WORK ITEM -
Restate all the data word for word, leaving nothing out.

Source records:
______________________________
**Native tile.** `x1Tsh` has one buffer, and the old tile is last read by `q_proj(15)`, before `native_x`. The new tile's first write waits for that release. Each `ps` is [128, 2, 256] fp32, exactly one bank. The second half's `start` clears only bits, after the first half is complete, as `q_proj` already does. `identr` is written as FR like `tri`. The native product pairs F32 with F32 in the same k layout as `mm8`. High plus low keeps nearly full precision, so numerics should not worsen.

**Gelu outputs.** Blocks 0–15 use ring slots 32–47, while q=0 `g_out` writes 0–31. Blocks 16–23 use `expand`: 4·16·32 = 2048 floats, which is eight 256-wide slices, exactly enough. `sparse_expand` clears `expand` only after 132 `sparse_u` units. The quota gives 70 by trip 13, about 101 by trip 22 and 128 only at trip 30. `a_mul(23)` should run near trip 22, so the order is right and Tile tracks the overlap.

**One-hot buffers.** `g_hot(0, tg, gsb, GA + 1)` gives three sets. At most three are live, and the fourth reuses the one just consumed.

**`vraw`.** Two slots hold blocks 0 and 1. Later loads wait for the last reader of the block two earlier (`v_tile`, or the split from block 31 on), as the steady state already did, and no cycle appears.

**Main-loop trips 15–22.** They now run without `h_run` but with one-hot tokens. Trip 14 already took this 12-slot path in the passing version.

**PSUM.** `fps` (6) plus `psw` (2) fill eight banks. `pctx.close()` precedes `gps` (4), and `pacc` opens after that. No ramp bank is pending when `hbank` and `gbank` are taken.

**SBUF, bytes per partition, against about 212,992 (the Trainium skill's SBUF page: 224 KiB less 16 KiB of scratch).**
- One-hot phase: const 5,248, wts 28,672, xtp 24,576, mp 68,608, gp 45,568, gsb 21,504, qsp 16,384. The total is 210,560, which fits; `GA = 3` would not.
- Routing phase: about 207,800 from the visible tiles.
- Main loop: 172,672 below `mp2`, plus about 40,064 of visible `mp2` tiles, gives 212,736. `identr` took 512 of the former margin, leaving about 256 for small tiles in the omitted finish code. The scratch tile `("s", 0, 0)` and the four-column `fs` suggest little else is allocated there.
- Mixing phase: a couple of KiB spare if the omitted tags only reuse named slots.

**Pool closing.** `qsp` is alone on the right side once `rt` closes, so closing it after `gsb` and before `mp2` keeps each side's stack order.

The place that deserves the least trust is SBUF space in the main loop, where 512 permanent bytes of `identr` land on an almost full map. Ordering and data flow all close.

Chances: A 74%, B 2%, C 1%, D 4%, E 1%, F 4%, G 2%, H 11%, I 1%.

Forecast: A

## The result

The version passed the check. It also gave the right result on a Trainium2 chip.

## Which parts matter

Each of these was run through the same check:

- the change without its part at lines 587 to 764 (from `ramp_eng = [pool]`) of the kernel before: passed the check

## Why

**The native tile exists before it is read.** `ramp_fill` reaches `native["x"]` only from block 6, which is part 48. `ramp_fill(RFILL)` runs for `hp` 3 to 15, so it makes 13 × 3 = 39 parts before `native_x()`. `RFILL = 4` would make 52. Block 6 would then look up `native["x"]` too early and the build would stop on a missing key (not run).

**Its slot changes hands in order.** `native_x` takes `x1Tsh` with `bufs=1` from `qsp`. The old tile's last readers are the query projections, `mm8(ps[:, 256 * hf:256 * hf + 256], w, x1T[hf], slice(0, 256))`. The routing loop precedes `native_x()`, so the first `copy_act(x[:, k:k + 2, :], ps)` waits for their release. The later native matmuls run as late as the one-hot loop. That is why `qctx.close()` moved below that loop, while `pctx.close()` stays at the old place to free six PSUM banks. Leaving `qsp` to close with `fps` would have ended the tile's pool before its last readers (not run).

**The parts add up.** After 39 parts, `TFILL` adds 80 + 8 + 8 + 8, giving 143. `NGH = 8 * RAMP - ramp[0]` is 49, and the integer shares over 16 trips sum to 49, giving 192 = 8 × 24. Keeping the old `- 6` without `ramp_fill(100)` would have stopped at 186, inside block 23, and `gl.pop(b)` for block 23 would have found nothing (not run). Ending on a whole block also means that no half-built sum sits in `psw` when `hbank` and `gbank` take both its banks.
______________________________
SOLUTION TO THE PROBLEM -
**Native tile.** `x1Tsh` has one buffer, and the old tile is last read by `q_proj(15)`, before `native_x`. The new tile's first write waits for that release. Each `ps` is [128, 2, 256] fp32, exactly one bank. The second half's `start` clears only bits, after the first half is complete, as `q_proj` already does. `identr` is written as FR like `tri`. The native product pairs F32 with F32 in the same k layout as `mm8`. High plus low keeps nearly full precision, so numerics should not worsen.

**Gelu outputs.** Blocks 0–15 use ring slots 32–47, while q=0 `g_out` writes 0–31. Blocks 16–23 use `expand`: 4·16·32 = 2048 floats, which is eight 256-wide slices, exactly enough. `sparse_expand` clears `expand` only after 132 `sparse_u` units. The quota gives 70 by trip 13, about 101 by trip 22 and 128 only at trip 30. `a_mul(23)` should run near trip 22, so the order is right and Tile tracks the overlap.

**One-hot buffers.** `g_hot(0, tg, gsb, GA + 1)` gives three sets. At most three are live, and the fourth reuses the one just consumed.

**`vraw`.** Two slots hold blocks 0 and 1. Later loads wait for the last reader of the block two earlier (`v_tile`, or the split from block 31 on), as the steady state already did, and no cycle appears.

**Main-loop trips 15–22.** They now run without `h_run` but with one-hot tokens. Trip 14 already took this 12-slot path in the passing version.

**PSUM.** `fps` (6) plus `psw` (2) fill eight banks. `pctx.close()` precedes `gps` (4), and `pacc` opens after that. No ramp bank is pending when `hbank` and `gbank` are taken.

**SBUF, bytes per partition, against about 212,992 (the Trainium skill's SBUF page: 224 KiB less 16 KiB of scratch).**
- One-hot phase: const 5,248, wts 28,672, xtp 24,576, mp 68,608, gp 45,568, gsb 21,504, qsp 16,384. The total is 210,560, which fits; `GA = 3` would not.
- Routing phase: about 207,800 from the visible tiles.
- Main loop: 172,672 below `mp2`, plus about 40,064 of visible `mp2` tiles, gives 212,736. `identr` took 512 of the former margin, leaving about 256 for small tiles in the omitted finish code. The scratch tile `("s", 0, 0)` and the four-column `fs` suggest little else is allocated there.
- Mixing phase: a couple of KiB spare if the omitted tags only reuse named slots.

**Pool closing.** `qsp` is alone on the right side once `rt` closes, so closing it after `gsb` and before `mp2` keeps each side's stack order.

The place that deserves the least trust is SBUF space in the main loop, where 512 permanent bytes of `identr` land on an almost full map. Ordering and data flow all close.

Chances: A 74%, B 2%, C 1%, D 4%, E 1%, F 4%, G 2%, H 11%, I 1%.

Forecast: A

## The result

The version passed the check. It also gave the right result on a Trainium2 chip.

## Which parts matter

Each of these was run through the same check:

- the change without its part at lines 587 to 764 (from `ramp_eng = [pool]`) of the kernel before: passed the check

## Why

**The native tile exists before it is read.** `ramp_fill` reaches `native["x"]` only from block 6, which is part 48. `ramp_fill(RFILL)` runs for `hp` 3 to 15, so it makes 13 × 3 = 39 parts before `native_x()`. `RFILL = 4` would make 52. Block 6 would then look up `native["x"]` too early and the build would stop on a missing key (not run).

**Its slot changes hands in order.** `native_x` takes `x1Tsh` with `bufs=1` from `qsp`. The old tile's last readers are the query projections, `mm8(ps[:, 256 * hf:256 * hf + 256], w, x1T[hf], slice(0, 256))`. The routing loop precedes `native_x()`, so the first `copy_act(x[:, k:k + 2, :], ps)` waits for their release. The later native matmuls run as late as the one-hot loop. That is why `qctx.close()` moved below that loop, while `pctx.close()` stays at the old place to free six PSUM banks. Leaving `qsp` to close with `fps` would have ended the tile's pool before its last readers (not run).

**The parts add up.** After 39 parts, `TFILL` adds 80 + 8 + 8 + 8, giving 143. `NGH = 8 * RAMP - ramp[0]` is 49, and the integer shares over 16 trips sum to 49, giving 192 = 8 × 24. Keeping the old `- 6` without `ramp_fill(100)` would have stopped at 186, inside block 23, and `gl.pop(b)` for block 23 would have found nothing (not run). Ending on a whole block also means that no half-built sum sits in `psw` when `hbank` and `gbank` take both its banks.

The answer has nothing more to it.